■ YOUR OBJECTIVE ■
Scan the records for "plus". Report each line that includes it.

■ THE RECORDS ■
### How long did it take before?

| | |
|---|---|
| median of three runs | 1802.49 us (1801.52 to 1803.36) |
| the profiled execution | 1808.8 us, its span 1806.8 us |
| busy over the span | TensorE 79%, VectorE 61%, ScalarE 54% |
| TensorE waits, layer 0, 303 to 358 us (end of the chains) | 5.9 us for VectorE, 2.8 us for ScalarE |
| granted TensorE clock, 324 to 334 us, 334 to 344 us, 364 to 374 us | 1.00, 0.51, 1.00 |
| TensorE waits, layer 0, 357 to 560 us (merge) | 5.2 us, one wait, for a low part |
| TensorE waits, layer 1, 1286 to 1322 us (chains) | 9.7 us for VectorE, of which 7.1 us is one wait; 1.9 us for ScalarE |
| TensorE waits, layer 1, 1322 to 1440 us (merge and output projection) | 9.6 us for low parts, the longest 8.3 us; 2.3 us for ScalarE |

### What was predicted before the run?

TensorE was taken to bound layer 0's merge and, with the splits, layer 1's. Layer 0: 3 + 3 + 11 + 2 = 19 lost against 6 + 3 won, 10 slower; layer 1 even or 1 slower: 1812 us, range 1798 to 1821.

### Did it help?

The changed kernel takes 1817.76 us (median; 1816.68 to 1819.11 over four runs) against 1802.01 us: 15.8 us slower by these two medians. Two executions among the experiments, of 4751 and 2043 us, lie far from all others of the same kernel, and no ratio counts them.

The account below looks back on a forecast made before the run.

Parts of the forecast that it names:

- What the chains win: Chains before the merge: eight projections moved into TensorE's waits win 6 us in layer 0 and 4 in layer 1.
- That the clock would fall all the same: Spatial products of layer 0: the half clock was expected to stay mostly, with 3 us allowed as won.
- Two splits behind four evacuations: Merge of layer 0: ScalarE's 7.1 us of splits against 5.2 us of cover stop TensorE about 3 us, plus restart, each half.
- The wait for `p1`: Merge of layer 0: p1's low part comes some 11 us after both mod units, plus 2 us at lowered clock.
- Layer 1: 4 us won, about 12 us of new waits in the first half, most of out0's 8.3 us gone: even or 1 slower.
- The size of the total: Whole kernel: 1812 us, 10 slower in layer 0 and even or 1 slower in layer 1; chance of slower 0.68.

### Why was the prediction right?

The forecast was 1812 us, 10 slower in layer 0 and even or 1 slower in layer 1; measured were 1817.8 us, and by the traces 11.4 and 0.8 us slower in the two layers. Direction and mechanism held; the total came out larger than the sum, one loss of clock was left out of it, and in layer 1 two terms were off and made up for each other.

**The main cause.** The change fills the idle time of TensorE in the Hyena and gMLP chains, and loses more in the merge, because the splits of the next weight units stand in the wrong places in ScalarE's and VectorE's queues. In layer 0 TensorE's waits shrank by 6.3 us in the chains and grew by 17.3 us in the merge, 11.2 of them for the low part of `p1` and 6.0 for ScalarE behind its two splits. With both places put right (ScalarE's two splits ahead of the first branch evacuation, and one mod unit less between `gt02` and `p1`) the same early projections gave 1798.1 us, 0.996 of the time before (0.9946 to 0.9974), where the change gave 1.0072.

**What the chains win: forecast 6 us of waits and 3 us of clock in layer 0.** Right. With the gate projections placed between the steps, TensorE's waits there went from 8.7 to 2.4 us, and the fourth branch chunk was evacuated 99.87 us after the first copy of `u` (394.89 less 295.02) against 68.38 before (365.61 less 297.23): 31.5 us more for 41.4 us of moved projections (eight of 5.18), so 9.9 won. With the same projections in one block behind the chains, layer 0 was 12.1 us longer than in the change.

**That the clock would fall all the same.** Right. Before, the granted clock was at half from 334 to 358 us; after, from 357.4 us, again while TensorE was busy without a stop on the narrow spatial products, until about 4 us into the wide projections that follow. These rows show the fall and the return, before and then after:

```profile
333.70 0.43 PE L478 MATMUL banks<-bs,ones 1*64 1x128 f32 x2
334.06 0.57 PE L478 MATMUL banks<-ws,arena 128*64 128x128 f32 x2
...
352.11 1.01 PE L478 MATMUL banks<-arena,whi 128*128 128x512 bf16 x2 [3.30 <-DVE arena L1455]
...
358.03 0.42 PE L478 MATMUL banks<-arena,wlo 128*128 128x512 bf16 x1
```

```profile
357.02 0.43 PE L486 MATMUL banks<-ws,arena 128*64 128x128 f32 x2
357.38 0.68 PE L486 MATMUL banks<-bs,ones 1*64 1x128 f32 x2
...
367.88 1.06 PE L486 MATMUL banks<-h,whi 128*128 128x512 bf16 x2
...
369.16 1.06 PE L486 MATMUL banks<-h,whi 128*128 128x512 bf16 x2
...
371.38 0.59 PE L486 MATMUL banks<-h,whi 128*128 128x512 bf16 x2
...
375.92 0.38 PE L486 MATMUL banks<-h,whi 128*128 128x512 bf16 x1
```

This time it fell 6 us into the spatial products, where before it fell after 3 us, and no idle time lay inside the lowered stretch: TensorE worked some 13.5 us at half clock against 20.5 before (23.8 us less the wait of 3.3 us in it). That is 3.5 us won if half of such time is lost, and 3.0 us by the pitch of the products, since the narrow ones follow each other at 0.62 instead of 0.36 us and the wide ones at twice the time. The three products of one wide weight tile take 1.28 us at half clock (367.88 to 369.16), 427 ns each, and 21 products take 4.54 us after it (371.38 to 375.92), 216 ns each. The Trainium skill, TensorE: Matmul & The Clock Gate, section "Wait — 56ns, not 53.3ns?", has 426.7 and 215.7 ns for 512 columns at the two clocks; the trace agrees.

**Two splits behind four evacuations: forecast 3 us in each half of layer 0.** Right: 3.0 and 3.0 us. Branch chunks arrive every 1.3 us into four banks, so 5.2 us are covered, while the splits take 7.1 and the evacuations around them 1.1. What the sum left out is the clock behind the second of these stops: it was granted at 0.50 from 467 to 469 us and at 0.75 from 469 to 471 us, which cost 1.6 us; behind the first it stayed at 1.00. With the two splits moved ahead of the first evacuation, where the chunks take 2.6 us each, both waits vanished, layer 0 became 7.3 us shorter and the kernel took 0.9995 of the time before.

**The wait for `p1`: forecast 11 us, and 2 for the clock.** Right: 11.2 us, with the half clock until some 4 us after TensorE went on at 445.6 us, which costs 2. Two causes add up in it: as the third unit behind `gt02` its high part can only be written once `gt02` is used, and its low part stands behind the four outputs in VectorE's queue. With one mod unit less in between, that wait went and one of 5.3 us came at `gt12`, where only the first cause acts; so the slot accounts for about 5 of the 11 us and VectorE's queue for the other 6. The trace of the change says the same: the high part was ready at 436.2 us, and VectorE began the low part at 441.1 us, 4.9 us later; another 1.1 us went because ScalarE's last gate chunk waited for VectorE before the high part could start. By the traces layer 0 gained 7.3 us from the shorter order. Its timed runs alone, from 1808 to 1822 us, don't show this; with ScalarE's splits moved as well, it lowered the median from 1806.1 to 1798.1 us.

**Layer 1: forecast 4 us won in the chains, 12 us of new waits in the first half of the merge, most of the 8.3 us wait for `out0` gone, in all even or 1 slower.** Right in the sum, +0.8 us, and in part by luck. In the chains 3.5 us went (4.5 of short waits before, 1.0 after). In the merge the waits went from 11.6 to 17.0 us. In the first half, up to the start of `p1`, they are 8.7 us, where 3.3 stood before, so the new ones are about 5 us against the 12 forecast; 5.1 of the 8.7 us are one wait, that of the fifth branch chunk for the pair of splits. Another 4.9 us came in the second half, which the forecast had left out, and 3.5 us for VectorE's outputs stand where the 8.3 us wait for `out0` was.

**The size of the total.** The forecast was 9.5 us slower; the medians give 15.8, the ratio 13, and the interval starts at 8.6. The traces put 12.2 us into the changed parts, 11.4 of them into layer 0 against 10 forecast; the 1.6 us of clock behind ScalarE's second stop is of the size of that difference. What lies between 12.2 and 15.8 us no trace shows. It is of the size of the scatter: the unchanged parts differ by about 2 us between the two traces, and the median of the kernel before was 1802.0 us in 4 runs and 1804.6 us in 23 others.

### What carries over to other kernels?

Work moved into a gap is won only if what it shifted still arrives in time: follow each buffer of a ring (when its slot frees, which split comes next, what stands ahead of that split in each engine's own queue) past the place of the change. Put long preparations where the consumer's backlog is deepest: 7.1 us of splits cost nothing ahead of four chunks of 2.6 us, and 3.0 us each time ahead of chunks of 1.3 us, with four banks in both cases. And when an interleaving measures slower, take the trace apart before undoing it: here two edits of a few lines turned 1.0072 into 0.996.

■ RESPONSE BELOW ■
- Two splits behind four evacuations: Merge of layer 0: ScalarE's 7.1 us of splits against 5.2 us of cover stop TensorE about 3 us, plus restart, each half.
- The wait for `p1`: Merge of layer 0: p1's low part comes some 11 us after both mod units, plus 2 us at lowered clock.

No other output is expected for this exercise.